▸ **STUDY MATERIAL**:
============================================================

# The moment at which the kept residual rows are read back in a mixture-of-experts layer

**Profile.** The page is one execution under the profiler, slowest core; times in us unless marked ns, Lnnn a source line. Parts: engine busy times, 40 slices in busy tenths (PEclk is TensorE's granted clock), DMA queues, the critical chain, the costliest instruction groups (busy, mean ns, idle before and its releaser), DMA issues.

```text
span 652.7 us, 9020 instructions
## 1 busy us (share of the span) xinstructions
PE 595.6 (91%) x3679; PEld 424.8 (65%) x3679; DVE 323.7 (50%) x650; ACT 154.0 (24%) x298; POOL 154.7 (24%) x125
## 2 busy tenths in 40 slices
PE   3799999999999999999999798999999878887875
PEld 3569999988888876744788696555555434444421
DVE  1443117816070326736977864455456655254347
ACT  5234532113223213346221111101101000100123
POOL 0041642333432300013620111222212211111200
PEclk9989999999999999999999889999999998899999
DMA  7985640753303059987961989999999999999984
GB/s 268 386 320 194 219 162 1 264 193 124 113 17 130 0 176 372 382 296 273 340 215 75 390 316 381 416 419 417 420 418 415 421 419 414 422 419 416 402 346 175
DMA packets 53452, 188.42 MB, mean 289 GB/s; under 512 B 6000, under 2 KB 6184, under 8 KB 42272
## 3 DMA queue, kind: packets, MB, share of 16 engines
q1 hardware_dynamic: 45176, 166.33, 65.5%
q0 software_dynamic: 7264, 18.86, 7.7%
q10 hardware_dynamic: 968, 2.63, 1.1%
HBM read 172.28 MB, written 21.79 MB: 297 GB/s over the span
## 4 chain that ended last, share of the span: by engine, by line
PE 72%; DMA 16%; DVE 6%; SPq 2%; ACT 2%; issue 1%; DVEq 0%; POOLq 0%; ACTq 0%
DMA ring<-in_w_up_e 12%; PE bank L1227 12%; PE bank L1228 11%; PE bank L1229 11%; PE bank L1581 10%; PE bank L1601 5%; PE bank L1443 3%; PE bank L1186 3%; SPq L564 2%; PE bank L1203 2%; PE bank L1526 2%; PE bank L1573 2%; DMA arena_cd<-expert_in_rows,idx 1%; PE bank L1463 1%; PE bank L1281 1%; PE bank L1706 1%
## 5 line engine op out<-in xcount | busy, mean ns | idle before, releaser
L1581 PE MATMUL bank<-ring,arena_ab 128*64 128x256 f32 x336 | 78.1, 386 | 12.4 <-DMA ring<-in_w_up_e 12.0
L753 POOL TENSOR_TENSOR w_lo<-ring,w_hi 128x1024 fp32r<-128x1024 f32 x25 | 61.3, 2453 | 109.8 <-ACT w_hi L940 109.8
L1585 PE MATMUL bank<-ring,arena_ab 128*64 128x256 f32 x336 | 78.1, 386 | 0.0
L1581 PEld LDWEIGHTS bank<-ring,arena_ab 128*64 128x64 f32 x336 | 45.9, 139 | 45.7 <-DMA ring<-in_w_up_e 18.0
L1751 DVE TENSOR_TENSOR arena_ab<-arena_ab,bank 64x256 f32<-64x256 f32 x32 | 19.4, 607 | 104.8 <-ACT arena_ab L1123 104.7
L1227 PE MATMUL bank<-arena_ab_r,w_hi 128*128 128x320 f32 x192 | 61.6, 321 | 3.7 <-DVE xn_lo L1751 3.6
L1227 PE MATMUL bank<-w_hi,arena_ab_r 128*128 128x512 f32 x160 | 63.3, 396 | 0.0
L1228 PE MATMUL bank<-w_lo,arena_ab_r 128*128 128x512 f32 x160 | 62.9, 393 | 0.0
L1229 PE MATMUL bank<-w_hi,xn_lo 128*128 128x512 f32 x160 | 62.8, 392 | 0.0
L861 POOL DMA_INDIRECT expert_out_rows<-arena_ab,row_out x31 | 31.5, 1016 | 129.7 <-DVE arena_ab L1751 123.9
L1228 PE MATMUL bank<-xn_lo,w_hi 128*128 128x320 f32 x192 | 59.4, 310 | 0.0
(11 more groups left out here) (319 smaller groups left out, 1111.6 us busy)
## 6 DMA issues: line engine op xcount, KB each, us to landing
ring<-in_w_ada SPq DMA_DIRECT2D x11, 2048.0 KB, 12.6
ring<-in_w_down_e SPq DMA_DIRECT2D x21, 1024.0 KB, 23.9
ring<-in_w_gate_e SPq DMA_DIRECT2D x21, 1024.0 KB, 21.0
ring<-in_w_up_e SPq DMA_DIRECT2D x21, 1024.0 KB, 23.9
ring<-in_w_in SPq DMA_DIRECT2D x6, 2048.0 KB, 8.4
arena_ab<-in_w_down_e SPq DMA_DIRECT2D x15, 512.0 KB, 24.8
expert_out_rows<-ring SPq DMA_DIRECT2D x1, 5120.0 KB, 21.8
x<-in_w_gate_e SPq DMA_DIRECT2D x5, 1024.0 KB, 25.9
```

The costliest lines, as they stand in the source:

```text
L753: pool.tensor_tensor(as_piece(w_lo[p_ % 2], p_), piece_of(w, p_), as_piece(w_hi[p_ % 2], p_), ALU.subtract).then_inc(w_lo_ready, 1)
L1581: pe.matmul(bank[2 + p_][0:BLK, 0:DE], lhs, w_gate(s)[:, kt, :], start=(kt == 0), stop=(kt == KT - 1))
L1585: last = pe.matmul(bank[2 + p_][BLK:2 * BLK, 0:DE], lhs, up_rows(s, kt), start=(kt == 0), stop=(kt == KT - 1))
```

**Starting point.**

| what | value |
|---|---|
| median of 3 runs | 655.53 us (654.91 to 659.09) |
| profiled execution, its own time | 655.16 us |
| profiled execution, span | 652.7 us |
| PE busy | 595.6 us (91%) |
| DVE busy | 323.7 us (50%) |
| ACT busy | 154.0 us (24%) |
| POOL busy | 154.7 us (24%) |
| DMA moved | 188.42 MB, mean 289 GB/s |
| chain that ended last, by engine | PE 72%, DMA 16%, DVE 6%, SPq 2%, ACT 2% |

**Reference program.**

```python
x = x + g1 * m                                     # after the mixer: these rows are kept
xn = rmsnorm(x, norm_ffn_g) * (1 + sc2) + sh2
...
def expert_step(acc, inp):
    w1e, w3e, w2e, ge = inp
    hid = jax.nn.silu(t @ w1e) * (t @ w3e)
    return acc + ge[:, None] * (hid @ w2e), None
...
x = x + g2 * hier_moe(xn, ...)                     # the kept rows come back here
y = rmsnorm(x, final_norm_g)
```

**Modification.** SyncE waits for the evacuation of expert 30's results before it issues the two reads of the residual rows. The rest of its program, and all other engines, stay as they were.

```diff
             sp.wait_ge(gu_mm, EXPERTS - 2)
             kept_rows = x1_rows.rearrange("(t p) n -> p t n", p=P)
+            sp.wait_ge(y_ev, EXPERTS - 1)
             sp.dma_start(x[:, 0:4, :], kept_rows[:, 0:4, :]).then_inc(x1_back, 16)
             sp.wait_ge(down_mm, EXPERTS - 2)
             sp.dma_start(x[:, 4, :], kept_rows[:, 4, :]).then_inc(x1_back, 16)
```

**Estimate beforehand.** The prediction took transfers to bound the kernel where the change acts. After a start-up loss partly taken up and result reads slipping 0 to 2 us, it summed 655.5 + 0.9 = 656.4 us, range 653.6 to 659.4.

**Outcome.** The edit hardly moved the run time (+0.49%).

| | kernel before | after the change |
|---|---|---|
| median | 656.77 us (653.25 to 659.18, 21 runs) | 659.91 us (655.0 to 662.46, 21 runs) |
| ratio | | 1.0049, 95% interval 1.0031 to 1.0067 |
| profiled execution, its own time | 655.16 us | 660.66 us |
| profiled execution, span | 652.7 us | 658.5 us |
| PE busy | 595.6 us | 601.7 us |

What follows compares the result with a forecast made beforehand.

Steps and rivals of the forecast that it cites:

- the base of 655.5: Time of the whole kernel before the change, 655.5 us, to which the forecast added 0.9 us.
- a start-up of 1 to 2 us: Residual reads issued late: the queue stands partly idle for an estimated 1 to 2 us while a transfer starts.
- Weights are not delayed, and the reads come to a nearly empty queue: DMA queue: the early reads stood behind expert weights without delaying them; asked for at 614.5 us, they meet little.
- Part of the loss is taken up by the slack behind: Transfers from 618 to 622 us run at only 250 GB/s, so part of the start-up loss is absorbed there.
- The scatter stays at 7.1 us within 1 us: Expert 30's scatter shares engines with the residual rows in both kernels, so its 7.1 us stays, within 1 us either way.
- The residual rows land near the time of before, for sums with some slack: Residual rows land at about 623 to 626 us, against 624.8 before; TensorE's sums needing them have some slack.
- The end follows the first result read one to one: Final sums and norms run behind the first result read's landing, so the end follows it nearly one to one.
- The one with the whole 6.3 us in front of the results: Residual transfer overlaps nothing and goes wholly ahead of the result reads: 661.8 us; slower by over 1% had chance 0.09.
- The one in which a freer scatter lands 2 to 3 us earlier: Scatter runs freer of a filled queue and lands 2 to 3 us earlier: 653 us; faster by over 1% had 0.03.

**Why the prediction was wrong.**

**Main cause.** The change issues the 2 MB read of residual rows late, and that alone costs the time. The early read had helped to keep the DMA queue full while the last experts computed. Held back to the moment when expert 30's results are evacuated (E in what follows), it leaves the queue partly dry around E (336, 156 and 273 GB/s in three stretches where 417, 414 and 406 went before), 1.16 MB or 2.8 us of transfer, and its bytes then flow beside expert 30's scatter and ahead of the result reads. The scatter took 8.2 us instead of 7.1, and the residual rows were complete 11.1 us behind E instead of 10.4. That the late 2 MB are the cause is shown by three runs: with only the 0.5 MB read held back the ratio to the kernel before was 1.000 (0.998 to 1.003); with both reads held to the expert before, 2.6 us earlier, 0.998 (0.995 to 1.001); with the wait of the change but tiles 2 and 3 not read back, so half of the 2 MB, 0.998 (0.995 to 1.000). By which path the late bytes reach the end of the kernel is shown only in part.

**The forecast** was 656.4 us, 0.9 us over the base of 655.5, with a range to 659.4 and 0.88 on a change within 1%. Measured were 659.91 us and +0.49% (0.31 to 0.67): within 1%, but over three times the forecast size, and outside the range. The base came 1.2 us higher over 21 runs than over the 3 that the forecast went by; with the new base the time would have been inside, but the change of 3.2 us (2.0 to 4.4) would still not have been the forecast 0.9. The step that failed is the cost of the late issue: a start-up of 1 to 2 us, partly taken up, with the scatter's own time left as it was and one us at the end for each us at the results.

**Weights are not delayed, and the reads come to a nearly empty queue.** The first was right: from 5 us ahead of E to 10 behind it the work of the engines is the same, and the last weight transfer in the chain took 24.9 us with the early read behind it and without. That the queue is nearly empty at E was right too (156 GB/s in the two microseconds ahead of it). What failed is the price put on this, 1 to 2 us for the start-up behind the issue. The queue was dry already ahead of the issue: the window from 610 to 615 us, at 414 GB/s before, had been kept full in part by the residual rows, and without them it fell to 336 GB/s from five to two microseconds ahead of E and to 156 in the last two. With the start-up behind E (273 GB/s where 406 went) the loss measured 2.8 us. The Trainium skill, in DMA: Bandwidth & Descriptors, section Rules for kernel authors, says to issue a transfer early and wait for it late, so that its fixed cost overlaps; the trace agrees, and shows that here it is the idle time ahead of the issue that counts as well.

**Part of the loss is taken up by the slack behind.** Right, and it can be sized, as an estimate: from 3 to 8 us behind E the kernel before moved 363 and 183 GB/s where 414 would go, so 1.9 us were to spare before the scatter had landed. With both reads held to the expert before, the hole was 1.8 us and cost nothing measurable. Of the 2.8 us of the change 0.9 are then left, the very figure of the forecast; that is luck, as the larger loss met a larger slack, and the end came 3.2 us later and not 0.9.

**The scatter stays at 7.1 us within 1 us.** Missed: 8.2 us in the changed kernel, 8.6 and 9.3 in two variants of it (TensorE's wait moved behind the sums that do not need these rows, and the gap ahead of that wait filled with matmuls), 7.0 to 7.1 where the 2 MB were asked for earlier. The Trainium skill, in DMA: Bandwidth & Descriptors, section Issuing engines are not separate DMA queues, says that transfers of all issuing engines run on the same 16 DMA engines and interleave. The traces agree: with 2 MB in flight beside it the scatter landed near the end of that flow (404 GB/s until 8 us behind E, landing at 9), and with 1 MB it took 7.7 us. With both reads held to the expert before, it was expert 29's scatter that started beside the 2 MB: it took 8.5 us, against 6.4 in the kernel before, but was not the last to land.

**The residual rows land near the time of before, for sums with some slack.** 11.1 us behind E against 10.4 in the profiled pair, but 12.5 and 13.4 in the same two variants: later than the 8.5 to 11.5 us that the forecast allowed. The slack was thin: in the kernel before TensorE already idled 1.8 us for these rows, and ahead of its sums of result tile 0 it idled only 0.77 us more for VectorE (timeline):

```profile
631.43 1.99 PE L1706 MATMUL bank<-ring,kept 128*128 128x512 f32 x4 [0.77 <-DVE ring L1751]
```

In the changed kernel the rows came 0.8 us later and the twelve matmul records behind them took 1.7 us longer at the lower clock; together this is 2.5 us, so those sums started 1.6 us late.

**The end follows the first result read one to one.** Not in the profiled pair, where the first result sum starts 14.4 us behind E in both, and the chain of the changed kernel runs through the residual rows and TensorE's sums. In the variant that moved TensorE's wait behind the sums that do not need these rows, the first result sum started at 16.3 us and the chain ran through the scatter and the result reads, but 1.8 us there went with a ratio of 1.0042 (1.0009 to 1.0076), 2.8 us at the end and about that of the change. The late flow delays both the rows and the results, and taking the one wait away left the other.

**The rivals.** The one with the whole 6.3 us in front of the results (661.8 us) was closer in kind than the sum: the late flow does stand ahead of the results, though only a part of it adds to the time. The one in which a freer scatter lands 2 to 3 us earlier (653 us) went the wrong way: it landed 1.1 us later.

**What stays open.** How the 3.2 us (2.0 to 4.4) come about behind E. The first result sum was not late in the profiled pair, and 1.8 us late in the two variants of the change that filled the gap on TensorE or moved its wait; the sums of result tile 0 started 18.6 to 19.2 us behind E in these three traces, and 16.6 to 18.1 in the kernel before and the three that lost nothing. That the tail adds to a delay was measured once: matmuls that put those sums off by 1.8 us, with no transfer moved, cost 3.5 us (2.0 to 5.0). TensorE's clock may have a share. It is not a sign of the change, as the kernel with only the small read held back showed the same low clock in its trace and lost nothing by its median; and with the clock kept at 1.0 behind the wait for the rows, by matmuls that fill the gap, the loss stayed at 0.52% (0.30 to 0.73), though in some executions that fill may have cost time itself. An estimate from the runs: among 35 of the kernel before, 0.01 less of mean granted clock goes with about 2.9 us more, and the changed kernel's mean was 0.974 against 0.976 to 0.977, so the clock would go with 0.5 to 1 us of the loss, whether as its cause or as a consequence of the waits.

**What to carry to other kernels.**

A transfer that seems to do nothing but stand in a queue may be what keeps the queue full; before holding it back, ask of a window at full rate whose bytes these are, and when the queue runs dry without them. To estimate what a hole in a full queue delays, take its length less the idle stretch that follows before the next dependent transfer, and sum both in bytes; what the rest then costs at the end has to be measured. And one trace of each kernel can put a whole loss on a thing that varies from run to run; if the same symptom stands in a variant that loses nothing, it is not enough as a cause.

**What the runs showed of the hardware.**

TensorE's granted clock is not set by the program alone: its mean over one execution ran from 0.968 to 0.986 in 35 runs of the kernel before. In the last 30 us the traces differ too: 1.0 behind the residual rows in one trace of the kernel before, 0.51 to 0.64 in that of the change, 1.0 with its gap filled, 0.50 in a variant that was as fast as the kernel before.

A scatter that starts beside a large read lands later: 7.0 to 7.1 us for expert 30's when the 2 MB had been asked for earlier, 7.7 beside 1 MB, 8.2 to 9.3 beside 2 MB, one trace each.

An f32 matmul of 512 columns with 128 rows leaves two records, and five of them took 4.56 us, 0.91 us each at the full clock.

============================================================

▸ **EXERCISE AIM**:
Return word for word the lines above from the line with "660.66 us |" to the line with "- Part of the", including both and leaving out all others.

▸ **ANSWER TO THIS PROBLEM**:
| profiled execution, its own time | 655.16 us | 660.66 us |
| profiled execution, span | 652.7 us | 658.5 us |
| PE busy | 595.6 us | 601.7 us |

What follows compares the result with a forecast made beforehand.

Steps and rivals of the forecast that it cites:

- the base of 655.5: Time of the whole kernel before the change, 655.5 us, to which the forecast added 0.9 us.
- a start-up of 1 to 2 us: Residual reads issued late: the queue stands partly idle for an estimated 1 to 2 us while a transfer starts.
- Weights are not delayed, and the reads come to a nearly empty queue: DMA queue: the early reads stood behind expert weights without delaying them; asked for at 614.5 us, they meet little.
- Part of the loss is taken up by the slack behind: Transfers from 618 to 622 us run at only 250 GB/s, so part of the start-up loss is absorbed there.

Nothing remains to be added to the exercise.